* _WHAT TO DO_
Take from the material every line containing the string "below" and copy it.

======

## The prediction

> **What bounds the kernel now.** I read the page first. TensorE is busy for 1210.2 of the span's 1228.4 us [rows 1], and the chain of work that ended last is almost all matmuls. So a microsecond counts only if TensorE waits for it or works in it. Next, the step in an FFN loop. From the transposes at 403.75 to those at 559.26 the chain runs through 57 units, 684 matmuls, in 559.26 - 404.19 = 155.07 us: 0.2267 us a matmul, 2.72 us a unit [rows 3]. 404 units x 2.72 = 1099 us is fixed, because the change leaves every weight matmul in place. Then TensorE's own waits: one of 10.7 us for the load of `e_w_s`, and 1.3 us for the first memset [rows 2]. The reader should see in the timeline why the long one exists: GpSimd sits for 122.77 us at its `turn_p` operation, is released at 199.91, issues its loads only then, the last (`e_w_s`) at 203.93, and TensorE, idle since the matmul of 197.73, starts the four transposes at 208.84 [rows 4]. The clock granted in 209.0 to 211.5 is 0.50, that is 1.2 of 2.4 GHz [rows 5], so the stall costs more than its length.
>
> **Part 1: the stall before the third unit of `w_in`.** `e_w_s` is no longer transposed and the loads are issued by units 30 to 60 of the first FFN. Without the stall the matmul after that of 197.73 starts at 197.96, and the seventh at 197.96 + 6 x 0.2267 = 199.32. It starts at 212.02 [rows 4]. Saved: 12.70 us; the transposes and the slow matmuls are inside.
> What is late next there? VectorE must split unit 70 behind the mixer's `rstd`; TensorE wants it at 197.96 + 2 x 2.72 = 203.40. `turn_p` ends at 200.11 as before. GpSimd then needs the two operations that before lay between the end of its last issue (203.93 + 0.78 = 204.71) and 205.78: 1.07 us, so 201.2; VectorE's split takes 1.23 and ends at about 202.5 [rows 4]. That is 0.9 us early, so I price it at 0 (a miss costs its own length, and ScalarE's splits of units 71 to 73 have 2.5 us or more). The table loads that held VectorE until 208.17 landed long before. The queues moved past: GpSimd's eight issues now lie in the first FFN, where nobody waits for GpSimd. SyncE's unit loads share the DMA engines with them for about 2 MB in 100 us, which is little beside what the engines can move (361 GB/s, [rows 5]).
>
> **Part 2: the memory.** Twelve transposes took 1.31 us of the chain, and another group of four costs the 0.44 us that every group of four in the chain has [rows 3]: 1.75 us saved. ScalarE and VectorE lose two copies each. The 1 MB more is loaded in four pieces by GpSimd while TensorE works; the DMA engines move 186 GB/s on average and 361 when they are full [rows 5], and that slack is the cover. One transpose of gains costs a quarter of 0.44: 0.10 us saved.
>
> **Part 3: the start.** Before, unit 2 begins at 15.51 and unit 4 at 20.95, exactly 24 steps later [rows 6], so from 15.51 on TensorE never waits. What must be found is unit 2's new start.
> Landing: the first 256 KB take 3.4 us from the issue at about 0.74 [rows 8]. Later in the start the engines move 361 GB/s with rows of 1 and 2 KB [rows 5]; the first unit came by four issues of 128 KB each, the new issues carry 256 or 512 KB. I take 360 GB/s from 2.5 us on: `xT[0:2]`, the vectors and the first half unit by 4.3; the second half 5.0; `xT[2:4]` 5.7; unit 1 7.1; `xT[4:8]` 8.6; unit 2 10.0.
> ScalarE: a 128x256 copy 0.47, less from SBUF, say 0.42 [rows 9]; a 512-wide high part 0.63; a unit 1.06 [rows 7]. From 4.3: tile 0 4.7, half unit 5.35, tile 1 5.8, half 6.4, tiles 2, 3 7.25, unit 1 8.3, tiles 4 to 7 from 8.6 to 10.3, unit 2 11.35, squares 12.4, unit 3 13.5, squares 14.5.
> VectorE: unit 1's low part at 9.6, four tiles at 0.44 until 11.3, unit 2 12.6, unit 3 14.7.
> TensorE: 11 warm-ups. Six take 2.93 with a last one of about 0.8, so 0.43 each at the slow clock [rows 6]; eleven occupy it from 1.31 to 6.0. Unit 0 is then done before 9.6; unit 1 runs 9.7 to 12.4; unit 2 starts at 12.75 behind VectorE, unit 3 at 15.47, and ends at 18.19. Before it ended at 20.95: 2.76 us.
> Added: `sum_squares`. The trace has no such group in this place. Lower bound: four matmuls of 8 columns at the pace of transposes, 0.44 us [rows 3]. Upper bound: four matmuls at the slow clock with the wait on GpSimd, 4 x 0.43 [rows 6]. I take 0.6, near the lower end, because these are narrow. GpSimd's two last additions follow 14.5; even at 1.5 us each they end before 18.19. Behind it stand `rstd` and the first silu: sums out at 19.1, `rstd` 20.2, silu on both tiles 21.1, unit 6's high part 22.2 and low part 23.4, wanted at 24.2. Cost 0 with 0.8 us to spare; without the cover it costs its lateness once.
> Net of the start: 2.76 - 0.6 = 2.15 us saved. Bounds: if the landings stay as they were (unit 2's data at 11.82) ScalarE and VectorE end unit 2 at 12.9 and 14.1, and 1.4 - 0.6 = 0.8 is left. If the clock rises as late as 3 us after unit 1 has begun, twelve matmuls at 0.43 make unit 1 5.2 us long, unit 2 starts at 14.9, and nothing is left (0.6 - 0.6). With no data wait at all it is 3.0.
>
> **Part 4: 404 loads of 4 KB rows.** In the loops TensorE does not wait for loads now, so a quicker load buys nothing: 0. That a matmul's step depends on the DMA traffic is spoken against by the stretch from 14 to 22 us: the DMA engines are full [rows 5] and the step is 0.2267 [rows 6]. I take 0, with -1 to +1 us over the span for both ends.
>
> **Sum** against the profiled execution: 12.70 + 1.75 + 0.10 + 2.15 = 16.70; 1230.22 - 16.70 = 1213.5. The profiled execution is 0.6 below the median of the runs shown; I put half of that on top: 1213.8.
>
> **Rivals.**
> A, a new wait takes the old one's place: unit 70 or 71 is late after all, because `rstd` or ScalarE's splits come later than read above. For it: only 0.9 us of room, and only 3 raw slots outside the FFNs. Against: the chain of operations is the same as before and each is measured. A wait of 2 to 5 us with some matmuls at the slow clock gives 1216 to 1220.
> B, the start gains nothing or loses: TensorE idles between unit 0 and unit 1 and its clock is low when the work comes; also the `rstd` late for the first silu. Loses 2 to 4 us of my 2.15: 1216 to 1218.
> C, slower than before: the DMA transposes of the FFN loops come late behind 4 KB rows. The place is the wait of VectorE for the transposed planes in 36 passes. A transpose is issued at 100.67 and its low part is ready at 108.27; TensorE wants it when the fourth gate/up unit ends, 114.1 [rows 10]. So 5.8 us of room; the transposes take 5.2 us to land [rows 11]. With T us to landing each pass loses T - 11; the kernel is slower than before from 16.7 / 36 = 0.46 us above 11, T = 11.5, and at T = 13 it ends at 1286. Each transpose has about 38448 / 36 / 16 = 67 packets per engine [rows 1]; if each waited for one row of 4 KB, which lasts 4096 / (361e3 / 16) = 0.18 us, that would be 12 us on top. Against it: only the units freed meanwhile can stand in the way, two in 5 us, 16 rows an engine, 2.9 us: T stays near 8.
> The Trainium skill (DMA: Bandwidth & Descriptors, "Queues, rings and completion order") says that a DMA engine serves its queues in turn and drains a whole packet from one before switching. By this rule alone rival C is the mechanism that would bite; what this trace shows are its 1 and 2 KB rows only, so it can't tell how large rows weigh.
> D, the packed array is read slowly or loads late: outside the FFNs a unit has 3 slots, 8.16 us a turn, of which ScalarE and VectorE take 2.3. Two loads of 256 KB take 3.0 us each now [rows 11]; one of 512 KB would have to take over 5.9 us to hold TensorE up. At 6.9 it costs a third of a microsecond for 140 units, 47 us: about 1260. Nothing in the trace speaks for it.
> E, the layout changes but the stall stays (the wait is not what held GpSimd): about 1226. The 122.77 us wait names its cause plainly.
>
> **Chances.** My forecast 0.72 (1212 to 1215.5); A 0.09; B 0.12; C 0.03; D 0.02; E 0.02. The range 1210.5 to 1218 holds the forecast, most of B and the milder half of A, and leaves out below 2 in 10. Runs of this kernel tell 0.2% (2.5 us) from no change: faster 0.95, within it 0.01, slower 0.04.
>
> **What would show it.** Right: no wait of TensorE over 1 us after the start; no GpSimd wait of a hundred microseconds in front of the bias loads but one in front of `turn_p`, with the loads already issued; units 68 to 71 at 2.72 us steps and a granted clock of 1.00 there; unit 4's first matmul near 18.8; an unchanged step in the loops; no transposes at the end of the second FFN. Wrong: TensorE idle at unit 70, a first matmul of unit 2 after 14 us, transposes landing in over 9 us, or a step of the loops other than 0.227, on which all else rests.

======

* _TASK RESPONSE_
> **Sum** against the profiled execution: 12.70 + 1.75 + 0.10 + 2.15 = 16.70; 1230.22 - 16.70 = 1213.5. The profiled execution is 0.6 below the median of the runs shown; I put half of that on top: 1213.8.
> **Chances.** My forecast 0.72 (1212 to 1215.5); A 0.09; B 0.12; C 0.03; D 0.02; E 0.02. The range 1210.5 to 1218 holds the forecast, most of B and the milder half of A, and leaves out below 2 in 10. Runs of this kernel tell 0.2% (2.5 us) from no change: faster 0.95, within it 0.01, slower 0.04.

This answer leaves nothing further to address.